### TASK PROMPT
Would you reproduce exactly the lines below from the one holding "VectorE to GpSimd." through the one holding "2. SP loads.", inclusive, and no others?

### DATA FOR ANALYSIS

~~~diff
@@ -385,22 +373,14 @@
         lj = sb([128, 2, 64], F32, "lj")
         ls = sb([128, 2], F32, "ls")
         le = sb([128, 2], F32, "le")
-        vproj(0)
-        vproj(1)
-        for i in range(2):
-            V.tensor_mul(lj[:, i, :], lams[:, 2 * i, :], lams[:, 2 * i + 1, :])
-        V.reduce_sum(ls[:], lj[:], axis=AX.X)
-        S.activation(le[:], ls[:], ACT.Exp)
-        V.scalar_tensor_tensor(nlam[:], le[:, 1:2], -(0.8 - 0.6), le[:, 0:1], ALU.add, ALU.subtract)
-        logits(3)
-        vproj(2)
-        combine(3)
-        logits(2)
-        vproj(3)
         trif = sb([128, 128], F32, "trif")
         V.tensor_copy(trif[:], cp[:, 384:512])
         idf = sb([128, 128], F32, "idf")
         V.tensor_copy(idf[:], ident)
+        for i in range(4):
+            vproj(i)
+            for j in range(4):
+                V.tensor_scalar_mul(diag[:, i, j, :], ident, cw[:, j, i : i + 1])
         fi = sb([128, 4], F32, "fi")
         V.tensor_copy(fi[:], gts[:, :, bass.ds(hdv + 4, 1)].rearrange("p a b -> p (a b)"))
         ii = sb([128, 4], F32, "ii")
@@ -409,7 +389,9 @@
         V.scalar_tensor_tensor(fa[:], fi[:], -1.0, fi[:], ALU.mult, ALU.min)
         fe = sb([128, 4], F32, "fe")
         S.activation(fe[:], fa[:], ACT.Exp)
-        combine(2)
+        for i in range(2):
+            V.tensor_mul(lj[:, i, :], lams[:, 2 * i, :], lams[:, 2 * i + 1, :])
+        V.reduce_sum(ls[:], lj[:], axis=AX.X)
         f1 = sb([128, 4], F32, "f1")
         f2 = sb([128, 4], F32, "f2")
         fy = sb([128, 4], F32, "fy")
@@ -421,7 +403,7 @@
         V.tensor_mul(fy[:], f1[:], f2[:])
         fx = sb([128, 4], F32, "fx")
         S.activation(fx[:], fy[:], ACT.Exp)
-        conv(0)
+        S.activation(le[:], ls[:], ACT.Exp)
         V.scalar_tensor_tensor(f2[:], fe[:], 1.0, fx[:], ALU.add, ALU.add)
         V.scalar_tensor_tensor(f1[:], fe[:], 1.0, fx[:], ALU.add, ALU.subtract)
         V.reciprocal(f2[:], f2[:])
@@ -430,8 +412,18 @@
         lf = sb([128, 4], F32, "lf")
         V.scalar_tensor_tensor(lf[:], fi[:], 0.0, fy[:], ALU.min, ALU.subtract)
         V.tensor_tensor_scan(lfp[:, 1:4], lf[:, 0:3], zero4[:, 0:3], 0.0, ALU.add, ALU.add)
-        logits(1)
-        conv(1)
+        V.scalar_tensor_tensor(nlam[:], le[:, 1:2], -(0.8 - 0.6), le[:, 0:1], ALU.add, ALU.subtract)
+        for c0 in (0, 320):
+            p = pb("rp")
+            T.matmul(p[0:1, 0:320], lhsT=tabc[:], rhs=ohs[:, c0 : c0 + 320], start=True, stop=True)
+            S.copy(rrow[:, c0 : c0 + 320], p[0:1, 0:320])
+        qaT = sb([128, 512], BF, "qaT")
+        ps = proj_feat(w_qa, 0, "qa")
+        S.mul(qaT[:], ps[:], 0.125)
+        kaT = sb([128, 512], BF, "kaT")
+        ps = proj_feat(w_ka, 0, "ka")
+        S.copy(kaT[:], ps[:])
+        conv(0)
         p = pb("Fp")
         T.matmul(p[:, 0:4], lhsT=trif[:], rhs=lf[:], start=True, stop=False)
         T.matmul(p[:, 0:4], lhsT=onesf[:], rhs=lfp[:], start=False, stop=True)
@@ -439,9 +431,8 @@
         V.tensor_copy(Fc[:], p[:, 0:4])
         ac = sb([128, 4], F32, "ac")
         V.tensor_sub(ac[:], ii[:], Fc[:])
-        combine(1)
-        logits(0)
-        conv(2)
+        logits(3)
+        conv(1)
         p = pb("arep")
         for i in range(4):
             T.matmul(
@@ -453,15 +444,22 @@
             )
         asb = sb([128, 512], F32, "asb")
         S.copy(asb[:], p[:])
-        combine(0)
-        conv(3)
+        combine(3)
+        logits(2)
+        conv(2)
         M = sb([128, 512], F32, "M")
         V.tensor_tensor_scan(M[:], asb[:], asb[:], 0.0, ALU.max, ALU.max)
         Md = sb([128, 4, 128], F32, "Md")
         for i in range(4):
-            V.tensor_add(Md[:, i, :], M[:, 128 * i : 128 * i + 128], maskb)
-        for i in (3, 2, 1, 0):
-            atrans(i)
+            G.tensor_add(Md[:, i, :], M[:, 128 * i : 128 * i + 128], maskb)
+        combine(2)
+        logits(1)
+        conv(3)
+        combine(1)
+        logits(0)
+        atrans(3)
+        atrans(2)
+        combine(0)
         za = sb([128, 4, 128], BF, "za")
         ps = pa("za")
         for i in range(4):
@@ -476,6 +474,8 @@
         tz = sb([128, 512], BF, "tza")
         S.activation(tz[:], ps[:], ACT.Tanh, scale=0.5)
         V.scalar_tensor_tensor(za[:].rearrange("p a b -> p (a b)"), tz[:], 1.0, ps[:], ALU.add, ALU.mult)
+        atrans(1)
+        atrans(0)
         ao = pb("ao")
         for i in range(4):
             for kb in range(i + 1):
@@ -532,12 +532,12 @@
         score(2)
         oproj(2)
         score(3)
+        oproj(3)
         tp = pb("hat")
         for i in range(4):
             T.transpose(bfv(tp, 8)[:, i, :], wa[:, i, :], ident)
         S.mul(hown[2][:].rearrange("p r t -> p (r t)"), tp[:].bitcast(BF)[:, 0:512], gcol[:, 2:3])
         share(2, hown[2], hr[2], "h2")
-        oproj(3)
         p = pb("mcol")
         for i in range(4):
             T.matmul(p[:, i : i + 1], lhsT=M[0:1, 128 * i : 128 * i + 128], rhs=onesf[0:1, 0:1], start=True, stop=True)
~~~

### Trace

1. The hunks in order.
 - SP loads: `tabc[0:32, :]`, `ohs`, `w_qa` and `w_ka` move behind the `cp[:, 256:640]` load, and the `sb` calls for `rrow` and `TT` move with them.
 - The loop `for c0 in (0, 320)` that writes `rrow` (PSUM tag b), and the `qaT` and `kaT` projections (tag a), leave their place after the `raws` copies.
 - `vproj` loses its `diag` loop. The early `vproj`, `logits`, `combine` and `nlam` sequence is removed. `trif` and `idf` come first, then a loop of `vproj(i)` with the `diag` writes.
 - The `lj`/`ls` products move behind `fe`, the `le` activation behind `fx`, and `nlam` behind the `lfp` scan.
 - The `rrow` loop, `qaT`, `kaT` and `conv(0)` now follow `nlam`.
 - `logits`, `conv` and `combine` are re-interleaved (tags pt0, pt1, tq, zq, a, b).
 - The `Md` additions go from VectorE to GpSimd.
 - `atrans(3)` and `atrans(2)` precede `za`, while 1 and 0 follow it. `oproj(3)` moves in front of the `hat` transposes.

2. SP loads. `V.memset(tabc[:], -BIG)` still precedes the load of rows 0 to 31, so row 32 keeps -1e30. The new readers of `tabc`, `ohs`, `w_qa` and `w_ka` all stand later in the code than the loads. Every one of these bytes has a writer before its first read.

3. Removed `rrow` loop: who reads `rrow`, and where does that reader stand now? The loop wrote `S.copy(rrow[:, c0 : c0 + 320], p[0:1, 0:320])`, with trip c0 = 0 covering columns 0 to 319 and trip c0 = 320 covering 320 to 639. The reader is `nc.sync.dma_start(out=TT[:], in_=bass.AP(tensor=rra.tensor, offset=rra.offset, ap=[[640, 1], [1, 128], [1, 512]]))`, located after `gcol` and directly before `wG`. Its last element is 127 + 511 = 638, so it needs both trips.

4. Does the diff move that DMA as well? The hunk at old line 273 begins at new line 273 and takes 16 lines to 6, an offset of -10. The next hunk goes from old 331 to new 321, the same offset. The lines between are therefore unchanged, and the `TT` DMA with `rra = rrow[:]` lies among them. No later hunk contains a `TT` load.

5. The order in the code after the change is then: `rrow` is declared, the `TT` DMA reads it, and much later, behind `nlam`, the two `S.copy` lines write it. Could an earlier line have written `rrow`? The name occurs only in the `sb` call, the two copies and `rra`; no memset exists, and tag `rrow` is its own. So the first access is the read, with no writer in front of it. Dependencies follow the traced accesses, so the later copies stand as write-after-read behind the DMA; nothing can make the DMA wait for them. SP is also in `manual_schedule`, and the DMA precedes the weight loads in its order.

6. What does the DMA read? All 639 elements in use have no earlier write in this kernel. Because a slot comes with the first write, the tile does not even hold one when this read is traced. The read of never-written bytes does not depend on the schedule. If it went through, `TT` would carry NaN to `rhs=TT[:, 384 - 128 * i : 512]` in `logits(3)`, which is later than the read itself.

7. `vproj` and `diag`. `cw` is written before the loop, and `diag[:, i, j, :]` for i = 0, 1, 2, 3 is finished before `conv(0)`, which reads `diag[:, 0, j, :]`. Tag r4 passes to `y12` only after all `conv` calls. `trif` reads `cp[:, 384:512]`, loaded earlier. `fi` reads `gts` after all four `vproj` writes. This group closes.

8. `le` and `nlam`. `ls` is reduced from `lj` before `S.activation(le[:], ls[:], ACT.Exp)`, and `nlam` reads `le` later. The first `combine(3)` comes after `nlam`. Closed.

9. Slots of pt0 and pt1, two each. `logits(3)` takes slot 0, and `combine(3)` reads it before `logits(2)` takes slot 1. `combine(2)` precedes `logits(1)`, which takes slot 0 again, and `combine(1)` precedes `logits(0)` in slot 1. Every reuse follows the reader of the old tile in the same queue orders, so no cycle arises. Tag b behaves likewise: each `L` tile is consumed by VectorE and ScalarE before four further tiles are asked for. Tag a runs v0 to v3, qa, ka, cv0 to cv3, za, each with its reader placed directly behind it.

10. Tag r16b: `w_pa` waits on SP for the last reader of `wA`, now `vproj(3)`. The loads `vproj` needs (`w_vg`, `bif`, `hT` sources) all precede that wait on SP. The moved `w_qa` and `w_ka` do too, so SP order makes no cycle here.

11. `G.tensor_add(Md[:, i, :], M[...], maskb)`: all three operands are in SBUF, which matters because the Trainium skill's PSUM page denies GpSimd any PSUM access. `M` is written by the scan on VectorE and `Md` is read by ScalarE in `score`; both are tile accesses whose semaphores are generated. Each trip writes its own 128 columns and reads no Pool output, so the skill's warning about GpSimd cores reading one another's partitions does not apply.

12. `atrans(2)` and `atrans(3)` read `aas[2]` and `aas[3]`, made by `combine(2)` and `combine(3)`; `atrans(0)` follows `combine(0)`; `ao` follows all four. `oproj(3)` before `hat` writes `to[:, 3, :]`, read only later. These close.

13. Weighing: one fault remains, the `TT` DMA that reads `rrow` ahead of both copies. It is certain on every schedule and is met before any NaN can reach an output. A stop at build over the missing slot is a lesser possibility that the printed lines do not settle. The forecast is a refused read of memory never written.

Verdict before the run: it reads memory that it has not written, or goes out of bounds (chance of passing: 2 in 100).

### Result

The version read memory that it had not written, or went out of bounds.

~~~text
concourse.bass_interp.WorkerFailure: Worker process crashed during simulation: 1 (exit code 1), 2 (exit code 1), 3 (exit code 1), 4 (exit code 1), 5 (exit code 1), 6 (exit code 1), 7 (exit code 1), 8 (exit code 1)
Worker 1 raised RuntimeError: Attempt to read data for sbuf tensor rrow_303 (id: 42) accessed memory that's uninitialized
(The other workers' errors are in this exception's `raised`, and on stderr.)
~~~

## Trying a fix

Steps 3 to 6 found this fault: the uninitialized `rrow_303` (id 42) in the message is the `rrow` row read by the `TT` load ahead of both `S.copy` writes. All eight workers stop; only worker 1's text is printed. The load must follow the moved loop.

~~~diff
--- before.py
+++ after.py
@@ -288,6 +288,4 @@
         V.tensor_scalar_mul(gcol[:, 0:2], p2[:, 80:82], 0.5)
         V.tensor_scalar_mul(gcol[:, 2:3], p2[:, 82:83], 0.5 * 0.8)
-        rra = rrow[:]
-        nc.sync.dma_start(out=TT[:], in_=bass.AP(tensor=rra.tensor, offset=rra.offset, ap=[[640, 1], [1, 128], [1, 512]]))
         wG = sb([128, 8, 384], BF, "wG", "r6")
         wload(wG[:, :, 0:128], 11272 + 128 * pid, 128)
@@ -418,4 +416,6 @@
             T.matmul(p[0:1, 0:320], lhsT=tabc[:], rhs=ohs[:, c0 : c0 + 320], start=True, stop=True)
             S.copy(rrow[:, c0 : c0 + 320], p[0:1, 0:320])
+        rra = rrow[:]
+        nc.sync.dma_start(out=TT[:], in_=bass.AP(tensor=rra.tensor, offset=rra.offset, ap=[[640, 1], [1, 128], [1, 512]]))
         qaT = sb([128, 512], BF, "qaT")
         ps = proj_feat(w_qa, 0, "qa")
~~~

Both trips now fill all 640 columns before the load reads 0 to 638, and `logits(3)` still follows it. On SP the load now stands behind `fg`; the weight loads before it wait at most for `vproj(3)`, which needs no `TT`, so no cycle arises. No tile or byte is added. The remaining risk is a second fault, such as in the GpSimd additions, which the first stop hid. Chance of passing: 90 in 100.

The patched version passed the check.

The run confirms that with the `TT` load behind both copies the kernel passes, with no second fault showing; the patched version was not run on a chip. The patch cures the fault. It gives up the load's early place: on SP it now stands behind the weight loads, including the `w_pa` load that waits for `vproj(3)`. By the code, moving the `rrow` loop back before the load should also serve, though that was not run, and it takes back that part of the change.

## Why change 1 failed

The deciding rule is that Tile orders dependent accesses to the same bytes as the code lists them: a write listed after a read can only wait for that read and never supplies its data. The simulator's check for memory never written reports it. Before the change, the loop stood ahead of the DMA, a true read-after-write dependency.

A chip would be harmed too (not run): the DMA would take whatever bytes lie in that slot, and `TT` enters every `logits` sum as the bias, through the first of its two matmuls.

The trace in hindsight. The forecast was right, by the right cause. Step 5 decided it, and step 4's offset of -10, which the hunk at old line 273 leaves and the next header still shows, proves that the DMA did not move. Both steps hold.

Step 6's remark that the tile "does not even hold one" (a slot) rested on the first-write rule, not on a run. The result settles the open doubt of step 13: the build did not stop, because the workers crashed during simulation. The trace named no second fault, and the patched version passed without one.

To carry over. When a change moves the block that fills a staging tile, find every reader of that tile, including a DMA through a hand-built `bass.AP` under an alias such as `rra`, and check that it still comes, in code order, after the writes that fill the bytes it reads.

### ANSWER SPACE
 - The `Md` additions go from VectorE to GpSimd.
 - `atrans(3)` and `atrans(2)` precede `za`, while 1 and 0 follow it. `oproj(3)` moves in front of the `hat` transposes.

2. SP loads. `V.memset(tabc[:], -BIG)` still precedes the load of rows 0 to 31, so row 32 keeps -1e30. The new readers of `tabc`, `ohs`, `w_qa` and `w_ka` all stand later in the code than the loads. Every one of these bytes has a writer before its first read.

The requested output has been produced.